Dataset records:
· · · · ·

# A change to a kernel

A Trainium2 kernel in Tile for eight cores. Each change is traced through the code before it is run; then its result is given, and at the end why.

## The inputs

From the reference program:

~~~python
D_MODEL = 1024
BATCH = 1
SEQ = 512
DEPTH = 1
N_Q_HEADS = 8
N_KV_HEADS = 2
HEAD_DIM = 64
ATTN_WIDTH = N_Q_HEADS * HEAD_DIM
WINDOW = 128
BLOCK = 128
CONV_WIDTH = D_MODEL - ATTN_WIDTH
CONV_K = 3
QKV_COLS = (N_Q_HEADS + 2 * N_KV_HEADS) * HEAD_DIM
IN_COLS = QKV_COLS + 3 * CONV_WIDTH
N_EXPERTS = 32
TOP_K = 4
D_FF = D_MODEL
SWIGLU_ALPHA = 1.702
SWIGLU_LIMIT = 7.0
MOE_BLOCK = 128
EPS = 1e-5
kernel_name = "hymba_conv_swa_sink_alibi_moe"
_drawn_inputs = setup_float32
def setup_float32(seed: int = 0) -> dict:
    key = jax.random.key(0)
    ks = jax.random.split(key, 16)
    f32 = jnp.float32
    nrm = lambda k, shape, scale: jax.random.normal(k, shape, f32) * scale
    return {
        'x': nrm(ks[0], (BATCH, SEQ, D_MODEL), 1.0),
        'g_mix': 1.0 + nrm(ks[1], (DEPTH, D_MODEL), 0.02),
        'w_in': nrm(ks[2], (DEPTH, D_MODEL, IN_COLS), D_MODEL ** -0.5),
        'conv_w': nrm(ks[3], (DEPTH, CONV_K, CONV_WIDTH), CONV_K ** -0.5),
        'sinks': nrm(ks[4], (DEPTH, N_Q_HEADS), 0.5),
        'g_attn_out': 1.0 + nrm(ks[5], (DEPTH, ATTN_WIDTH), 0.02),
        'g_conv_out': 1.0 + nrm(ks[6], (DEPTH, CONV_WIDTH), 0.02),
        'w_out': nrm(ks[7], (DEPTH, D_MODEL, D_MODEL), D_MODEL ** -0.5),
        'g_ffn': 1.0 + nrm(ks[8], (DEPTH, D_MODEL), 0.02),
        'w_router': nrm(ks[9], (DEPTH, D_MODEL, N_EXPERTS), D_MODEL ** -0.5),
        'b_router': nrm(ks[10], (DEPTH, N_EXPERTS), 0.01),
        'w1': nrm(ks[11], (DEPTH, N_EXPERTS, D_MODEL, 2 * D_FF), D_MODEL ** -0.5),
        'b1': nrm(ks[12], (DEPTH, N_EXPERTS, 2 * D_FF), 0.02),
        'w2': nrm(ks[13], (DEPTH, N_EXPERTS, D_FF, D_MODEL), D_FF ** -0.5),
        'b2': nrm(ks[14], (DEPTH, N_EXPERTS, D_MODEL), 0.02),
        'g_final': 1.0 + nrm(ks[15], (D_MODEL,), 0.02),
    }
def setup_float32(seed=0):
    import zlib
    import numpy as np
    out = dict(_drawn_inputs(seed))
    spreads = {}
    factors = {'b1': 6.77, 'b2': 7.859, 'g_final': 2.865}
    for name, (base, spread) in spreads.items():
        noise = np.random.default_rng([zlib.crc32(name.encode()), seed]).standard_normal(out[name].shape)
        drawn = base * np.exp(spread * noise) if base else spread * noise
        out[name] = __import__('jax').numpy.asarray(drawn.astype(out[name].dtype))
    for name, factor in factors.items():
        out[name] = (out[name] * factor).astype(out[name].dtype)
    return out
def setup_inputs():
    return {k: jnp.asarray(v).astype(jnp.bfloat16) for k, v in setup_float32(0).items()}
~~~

· · · · ·

Exact copies of the lines from the one holding "def setup_float32(seed: int" to the end of the entries are all that should be written.

> [Result for this exercise]
def setup_float32(seed: int = 0) -> dict:
    key = jax.random.key(0)
    ks = jax.random.split(key, 16)
    f32 = jnp.float32
    nrm = lambda k, shape, scale: jax.random.normal(k, shape, f32) * scale
    return {
        'x': nrm(ks[0], (BATCH, SEQ, D_MODEL), 1.0),
        'g_mix': 1.0 + nrm(ks[1], (DEPTH, D_MODEL), 0.02),
        'w_in': nrm(ks[2], (DEPTH, D_MODEL, IN_COLS), D_MODEL ** -0.5),
        'conv_w': nrm(ks[3], (DEPTH, CONV_K, CONV_WIDTH), CONV_K ** -0.5),
        'sinks': nrm(ks[4], (DEPTH, N_Q_HEADS), 0.5),
        'g_attn_out': 1.0 + nrm(ks[5], (DEPTH, ATTN_WIDTH), 0.02),
        'g_conv_out': 1.0 + nrm(ks[6], (DEPTH, CONV_WIDTH), 0.02),
        'w_out': nrm(ks[7], (DEPTH, D_MODEL, D_MODEL), D_MODEL ** -0.5),
        'g_ffn': 1.0 + nrm(ks[8], (DEPTH, D_MODEL), 0.02),
        'w_router': nrm(ks[9], (DEPTH, D_MODEL, N_EXPERTS), D_MODEL ** -0.5),
        'b_router': nrm(ks[10], (DEPTH, N_EXPERTS), 0.01),
        'w1': nrm(ks[11], (DEPTH, N_EXPERTS, D_MODEL, 2 * D_FF), D_MODEL ** -0.5),
        'b1': nrm(ks[12], (DEPTH, N_EXPERTS, 2 * D_FF), 0.02),
        'w2': nrm(ks[13], (DEPTH, N_EXPERTS, D_FF, D_MODEL), D_FF ** -0.5),
        'b2': nrm(ks[14], (DEPTH, N_EXPERTS, D_MODEL), 0.02),
        'g_final': 1.0 + nrm(ks[15], (D_MODEL,), 0.02),
    }
def setup_float32(seed=0):
    import zlib
    import numpy as np
    out = dict(_drawn_inputs(seed))
    spreads = {}
    factors = {'b1': 6.77, 'b2': 7.859, 'g_final': 2.865}
    for name, (base, spread) in spreads.items():
        noise = np.random.default_rng([zlib.crc32(name.encode()), seed]).standard_normal(out[name].shape)
        drawn = base * np.exp(spread * noise) if base else spread * noise
        out[name] = __import__('jax').numpy.asarray(drawn.astype(out[name].dtype))
    for name, factor in factors.items():
        out[name] = (out[name] * factor).astype(out[name].dtype)
    return out
def setup_inputs():
    return {k: jnp.asarray(v).astype(jnp.bfloat16) for k, v in setup_float32(0).items()}
~~~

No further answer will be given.